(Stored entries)
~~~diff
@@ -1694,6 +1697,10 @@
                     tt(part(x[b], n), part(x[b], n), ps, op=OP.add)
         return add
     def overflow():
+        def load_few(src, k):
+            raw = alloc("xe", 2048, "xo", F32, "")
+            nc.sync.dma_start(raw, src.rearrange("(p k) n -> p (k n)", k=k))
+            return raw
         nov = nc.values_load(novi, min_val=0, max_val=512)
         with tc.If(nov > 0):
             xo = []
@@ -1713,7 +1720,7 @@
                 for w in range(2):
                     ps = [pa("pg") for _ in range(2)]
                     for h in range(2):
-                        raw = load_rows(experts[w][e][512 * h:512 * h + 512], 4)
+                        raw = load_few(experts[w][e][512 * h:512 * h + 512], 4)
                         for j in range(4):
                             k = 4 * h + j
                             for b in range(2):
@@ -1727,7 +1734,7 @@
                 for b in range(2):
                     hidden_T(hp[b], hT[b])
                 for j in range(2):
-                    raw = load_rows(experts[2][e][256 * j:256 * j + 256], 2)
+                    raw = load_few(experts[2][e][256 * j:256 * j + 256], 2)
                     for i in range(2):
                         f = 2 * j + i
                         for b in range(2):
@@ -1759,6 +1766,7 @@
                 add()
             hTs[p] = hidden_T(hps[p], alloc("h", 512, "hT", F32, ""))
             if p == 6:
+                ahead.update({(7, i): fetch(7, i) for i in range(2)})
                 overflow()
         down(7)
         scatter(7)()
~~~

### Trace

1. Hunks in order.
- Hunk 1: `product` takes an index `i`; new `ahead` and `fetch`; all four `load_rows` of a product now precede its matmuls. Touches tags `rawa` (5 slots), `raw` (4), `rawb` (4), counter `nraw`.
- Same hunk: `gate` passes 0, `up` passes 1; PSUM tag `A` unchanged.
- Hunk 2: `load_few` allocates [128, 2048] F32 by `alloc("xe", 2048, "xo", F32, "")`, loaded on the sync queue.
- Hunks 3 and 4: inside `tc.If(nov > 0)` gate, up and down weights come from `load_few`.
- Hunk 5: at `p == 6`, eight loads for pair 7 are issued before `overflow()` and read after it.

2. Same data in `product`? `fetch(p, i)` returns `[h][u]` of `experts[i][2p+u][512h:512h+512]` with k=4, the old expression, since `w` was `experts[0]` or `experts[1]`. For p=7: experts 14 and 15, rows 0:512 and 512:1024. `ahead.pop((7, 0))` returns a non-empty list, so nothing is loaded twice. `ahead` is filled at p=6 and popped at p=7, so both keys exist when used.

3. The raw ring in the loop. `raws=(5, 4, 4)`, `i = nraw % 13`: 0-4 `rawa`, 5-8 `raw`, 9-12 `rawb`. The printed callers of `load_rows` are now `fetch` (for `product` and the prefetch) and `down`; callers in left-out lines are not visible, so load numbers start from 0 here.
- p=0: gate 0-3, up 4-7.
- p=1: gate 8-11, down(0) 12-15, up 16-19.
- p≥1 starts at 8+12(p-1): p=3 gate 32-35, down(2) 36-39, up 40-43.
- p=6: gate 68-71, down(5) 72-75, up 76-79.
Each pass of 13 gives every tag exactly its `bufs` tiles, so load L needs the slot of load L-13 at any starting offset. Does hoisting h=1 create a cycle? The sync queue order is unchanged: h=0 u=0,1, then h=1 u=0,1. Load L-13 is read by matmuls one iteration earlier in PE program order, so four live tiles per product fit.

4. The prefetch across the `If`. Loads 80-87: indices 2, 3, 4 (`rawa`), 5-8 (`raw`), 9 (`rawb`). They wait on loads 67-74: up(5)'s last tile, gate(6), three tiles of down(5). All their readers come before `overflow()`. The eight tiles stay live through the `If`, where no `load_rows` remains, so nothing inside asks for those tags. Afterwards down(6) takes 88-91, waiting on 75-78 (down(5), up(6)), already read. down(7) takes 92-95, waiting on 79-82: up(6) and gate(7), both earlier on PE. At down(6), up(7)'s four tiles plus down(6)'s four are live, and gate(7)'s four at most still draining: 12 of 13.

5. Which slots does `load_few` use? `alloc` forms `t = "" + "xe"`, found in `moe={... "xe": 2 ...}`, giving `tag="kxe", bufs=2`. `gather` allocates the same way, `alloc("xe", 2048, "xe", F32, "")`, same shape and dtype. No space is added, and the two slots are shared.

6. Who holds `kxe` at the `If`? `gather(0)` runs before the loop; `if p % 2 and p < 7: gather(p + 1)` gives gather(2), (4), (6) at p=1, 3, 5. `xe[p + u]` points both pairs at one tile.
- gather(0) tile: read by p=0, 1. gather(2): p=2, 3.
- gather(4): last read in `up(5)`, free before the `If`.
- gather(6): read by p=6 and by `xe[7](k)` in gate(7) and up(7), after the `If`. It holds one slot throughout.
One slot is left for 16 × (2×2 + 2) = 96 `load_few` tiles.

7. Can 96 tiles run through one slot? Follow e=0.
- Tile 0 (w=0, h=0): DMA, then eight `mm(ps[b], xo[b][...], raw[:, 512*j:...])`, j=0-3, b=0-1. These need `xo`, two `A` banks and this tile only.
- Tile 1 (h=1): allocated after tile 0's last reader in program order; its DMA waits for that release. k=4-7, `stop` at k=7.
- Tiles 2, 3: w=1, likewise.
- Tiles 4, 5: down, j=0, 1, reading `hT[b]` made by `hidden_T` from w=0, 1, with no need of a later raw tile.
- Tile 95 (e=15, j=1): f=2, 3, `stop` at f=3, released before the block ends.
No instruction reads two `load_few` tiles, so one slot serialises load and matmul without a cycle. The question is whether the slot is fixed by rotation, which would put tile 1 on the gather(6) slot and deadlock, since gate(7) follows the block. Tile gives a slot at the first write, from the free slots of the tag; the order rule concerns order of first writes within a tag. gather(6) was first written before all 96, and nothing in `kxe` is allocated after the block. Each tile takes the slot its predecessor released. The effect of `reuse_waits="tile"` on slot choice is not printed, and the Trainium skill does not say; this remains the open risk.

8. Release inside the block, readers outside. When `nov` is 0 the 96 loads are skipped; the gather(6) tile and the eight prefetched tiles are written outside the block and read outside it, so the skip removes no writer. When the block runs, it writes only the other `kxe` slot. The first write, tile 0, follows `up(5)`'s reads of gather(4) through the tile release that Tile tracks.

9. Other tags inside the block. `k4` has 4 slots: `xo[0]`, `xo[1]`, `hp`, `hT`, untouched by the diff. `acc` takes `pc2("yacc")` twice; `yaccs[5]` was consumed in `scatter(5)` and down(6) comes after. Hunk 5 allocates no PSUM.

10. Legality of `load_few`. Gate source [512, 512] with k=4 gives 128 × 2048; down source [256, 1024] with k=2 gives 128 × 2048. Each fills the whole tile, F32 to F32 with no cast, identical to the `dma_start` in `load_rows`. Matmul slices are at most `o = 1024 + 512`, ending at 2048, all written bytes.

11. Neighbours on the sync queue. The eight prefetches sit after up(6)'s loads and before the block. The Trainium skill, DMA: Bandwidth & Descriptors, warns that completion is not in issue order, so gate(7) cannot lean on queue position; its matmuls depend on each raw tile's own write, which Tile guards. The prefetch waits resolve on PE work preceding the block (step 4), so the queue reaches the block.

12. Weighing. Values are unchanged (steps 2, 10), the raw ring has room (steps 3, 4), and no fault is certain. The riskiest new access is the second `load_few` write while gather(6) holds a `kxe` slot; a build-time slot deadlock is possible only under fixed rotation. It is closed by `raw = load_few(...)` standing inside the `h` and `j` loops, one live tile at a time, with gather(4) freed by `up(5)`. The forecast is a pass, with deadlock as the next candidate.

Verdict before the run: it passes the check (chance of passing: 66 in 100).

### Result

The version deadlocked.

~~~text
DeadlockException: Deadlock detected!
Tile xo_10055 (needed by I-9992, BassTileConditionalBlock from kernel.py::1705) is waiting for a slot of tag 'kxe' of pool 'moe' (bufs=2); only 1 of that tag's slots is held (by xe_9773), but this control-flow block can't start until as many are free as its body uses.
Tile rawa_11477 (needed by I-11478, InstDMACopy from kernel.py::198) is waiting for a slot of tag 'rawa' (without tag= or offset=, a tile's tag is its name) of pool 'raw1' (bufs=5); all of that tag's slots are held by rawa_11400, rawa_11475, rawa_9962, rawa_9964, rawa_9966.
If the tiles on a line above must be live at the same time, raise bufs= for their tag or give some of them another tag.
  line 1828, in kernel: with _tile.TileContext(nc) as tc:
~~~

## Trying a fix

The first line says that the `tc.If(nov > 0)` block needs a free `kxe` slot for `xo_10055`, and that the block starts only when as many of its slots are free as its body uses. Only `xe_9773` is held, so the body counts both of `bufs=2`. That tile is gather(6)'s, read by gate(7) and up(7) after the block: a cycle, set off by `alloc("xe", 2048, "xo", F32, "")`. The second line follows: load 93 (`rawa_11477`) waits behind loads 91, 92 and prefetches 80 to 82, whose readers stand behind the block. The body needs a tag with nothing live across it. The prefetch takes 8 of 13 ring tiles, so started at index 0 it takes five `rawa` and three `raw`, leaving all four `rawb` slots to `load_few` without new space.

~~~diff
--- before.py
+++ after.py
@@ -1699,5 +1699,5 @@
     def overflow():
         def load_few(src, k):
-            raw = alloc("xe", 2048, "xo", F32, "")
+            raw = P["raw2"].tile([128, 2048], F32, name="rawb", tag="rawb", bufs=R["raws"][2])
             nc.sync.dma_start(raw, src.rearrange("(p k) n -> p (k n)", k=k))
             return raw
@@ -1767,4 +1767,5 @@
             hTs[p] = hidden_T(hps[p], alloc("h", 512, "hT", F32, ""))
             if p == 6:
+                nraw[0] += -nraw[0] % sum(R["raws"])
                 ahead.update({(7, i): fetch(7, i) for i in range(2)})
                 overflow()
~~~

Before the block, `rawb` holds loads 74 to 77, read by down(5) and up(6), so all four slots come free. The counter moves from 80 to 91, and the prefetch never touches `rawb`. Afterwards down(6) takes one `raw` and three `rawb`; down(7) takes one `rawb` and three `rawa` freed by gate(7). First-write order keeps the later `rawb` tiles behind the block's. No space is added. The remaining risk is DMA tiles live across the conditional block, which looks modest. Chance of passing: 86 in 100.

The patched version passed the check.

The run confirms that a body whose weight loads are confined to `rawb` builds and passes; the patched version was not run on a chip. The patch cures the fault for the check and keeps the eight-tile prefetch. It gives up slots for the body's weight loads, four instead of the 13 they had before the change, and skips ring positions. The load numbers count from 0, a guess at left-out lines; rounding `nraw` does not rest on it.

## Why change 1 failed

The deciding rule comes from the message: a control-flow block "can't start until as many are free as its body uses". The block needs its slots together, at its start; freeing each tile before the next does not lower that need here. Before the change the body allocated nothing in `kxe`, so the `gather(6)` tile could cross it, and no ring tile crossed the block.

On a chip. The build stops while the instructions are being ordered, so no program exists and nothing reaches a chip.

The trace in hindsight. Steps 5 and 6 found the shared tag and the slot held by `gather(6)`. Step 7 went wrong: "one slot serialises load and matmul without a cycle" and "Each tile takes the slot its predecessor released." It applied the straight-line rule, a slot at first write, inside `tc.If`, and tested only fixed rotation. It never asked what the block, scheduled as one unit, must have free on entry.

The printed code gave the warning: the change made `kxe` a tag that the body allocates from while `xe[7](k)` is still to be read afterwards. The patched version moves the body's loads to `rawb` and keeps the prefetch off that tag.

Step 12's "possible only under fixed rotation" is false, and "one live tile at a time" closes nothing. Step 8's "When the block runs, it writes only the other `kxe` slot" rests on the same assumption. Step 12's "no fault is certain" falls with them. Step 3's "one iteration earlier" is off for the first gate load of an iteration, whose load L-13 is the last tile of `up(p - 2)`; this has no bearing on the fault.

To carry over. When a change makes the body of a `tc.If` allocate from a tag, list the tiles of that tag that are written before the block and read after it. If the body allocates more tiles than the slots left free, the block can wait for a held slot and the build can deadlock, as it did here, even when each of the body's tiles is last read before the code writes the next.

TASK TO COMPLETE: Out of the entries above, write out only the lines between the line holding "- p=1: gate 8-11, down(0) 12-15, up 16-19." and the line holding "- p=6: gate 68-71, down(5) 72-75, up 76-79.", inclusive, each exactly as given.

EXERCISE OUTPUT:
- p=1: gate 8-11, down(0) 12-15, up 16-19.
- p≥1 starts at 8+12(p-1): p=3 gate 32-35, down(2) 36-39, up 40-43.
- p=6: gate 68-71, down(5) 72-75, up 76-79.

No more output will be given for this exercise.